+++ Given information

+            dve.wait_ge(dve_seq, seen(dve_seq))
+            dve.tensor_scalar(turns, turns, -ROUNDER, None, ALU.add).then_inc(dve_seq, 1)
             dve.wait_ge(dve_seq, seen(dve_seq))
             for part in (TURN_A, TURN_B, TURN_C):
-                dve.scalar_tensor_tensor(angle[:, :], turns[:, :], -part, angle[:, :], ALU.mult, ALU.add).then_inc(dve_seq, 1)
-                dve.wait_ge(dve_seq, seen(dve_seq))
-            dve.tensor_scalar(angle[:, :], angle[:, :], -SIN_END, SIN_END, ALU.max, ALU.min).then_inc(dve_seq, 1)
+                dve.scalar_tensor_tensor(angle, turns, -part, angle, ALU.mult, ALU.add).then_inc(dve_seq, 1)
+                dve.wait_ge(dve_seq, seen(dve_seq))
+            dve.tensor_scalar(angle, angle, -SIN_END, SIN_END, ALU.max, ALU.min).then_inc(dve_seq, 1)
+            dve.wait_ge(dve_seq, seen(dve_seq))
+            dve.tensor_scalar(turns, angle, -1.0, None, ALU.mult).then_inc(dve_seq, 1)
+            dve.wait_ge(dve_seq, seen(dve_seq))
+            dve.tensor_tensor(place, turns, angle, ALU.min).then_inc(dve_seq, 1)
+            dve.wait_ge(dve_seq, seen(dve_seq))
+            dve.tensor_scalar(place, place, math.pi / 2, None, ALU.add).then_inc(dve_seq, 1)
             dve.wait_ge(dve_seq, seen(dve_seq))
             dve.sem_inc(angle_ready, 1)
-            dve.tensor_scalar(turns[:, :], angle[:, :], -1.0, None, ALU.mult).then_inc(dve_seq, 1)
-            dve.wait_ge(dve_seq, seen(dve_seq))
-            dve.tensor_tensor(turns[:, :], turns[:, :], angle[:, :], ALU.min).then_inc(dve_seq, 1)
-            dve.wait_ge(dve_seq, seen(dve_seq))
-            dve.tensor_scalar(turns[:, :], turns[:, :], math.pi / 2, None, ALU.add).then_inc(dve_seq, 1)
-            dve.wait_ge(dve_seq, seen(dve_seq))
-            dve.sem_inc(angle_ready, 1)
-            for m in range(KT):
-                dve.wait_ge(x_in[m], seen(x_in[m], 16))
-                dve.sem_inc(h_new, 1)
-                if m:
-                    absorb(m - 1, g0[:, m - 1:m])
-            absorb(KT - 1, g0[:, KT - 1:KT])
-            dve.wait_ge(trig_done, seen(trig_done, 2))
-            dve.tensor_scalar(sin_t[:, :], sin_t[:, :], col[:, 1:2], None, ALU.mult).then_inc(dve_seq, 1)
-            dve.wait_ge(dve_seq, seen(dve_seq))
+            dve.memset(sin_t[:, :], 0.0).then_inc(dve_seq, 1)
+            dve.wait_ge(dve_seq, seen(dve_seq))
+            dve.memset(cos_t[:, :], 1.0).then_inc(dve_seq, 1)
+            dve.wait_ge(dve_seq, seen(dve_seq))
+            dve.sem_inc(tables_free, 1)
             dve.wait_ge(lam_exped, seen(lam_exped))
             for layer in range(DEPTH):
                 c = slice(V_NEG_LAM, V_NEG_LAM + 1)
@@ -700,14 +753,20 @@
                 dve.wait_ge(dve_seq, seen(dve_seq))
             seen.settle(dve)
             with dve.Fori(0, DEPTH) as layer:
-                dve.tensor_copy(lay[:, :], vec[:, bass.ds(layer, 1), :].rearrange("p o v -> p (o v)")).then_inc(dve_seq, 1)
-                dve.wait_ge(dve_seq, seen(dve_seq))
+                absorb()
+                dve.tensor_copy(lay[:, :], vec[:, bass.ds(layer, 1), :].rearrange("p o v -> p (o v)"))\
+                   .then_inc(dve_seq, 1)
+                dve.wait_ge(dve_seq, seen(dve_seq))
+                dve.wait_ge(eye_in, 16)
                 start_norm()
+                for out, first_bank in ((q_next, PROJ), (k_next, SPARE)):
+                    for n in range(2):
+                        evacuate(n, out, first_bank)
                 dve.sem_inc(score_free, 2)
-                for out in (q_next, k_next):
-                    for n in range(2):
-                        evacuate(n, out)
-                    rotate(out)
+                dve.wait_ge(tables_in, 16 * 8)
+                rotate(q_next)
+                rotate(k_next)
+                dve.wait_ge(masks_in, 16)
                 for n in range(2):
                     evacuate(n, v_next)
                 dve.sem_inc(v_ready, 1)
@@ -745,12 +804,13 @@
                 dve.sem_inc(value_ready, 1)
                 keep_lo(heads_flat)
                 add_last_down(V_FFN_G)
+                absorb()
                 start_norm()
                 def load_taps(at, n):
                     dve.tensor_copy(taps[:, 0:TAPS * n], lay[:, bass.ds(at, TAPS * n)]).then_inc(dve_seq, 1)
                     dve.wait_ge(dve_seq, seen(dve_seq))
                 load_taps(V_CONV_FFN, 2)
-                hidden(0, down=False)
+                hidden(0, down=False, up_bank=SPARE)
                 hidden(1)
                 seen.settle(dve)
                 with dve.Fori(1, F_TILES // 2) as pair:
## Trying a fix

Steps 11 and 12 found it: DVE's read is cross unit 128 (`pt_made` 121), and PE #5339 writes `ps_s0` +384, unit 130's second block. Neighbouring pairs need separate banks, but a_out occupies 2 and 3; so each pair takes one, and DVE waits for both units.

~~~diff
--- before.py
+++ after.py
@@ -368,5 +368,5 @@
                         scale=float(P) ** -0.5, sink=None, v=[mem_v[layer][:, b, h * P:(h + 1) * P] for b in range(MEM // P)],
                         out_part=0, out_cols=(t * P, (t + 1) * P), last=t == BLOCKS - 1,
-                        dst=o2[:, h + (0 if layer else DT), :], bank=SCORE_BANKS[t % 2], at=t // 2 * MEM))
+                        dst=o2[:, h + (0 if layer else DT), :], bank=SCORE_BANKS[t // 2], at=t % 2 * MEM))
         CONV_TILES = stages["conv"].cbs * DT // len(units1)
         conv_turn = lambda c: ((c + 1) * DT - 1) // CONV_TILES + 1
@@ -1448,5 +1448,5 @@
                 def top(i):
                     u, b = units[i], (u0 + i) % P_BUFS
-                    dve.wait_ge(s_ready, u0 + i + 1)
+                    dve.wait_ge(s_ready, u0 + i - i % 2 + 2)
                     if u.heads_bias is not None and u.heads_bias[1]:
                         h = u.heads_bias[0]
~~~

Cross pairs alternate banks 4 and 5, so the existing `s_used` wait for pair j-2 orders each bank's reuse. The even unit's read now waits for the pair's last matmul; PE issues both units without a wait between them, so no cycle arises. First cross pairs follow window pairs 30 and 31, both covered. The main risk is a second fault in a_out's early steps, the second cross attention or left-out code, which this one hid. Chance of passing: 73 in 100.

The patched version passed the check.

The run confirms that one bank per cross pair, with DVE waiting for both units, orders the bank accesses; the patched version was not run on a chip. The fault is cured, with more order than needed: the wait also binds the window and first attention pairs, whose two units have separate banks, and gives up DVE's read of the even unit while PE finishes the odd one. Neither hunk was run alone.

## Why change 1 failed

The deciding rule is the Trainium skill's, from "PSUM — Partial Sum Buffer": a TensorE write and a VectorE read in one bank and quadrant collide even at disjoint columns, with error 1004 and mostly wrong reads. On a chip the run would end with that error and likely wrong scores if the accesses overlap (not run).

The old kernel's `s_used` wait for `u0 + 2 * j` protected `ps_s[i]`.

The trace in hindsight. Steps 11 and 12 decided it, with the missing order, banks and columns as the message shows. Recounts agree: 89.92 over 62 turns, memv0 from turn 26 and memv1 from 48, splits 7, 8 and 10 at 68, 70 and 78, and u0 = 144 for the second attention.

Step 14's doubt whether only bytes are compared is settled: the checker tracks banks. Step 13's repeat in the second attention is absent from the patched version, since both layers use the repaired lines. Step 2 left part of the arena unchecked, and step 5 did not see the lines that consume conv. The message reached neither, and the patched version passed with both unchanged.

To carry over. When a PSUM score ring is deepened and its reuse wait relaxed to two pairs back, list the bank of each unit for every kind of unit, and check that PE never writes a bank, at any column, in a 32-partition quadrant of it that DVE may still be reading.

++++++

Instructions to follow - Nothing but the lines from the top of the records down to the line with "for part in" belongs in the answer; repeat them exactly.

Result for this task -
+            dve.wait_ge(dve_seq, seen(dve_seq))
+            dve.tensor_scalar(turns, turns, -ROUNDER, None, ALU.add).then_inc(dve_seq, 1)
             dve.wait_ge(dve_seq, seen(dve_seq))
             for part in (TURN_A, TURN_B, TURN_C):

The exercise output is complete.